Take the lines below beginning at the line that has "import zlib" and stopping after the line that has "for name, (base, spread)", and print them exactly as they are, with no other lines.

── STUDY MATERIAL ──

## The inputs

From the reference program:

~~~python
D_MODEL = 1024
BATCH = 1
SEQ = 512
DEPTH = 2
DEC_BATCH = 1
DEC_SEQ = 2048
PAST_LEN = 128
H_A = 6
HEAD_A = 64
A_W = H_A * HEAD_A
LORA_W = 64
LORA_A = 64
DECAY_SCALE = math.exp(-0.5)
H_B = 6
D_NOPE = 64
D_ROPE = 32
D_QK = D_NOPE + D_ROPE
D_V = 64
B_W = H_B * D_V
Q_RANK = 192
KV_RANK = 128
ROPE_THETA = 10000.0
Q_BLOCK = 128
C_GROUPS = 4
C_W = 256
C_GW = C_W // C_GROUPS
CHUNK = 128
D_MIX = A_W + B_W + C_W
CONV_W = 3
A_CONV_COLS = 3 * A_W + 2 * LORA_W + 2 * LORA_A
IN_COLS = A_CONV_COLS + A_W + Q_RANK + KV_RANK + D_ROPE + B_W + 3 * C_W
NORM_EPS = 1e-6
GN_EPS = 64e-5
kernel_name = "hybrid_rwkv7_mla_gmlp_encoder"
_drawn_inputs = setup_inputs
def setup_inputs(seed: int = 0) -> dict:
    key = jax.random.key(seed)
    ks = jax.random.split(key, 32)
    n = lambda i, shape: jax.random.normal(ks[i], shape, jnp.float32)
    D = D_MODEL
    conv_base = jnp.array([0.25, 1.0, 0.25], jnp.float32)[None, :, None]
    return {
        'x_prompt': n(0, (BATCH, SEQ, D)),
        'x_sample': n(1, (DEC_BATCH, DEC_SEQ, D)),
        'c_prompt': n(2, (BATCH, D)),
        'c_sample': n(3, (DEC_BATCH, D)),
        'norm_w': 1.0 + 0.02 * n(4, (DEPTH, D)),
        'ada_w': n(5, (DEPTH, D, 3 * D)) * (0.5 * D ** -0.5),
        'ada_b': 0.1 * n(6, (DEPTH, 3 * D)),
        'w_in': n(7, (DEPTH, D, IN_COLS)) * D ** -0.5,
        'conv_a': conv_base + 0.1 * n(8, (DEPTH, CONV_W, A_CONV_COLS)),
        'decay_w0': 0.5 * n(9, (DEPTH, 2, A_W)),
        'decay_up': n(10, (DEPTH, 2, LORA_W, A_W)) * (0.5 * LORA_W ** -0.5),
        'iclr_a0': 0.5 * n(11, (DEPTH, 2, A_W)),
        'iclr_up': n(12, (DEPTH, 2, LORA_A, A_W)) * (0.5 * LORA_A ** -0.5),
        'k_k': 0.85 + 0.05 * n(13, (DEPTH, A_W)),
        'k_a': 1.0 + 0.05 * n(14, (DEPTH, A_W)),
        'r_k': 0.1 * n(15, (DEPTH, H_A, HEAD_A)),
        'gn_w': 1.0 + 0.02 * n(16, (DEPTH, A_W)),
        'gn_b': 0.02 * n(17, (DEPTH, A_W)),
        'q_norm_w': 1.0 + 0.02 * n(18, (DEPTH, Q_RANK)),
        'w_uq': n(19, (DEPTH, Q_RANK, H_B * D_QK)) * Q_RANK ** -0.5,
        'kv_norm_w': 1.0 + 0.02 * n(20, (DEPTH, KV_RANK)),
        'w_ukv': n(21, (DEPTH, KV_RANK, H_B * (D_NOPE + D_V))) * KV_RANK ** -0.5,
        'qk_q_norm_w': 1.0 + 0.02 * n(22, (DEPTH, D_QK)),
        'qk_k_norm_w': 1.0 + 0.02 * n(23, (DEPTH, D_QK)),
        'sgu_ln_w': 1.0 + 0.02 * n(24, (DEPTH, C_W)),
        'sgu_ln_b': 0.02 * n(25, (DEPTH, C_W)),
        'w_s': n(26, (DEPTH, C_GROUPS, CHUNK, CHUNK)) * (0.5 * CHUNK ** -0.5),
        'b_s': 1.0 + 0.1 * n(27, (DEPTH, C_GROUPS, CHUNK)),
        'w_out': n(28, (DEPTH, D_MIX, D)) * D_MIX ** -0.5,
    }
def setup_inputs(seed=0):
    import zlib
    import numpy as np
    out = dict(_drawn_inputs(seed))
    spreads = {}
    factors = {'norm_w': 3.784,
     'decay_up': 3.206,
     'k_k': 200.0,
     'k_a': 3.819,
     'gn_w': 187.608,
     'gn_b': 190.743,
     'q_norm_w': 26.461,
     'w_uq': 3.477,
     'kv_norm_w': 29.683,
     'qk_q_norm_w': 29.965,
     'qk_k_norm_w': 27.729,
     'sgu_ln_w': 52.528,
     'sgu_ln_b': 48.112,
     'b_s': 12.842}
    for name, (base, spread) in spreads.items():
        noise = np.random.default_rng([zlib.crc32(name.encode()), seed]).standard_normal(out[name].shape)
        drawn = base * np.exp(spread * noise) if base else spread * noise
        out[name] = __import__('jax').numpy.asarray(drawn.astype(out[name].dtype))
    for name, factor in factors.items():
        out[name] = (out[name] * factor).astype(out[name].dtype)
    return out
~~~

───

--- FINISHED EXERCISE ---
    import zlib
    import numpy as np
    out = dict(_drawn_inputs(seed))
    spreads = {}
    factors = {'norm_w': 3.784,
     'decay_up': 3.206,
     'k_k': 200.0,
     'k_a': 3.819,
     'gn_w': 187.608,
     'gn_b': 190.743,
     'q_norm_w': 26.461,
     'w_uq': 3.477,
     'kv_norm_w': 29.683,
     'qk_q_norm_w': 29.965,
     'qk_k_norm_w': 27.729,
     'sgu_ln_w': 52.528,
     'sgu_ln_b': 48.112,
     'b_s': 12.842}
    for name, (base, spread) in spreads.items():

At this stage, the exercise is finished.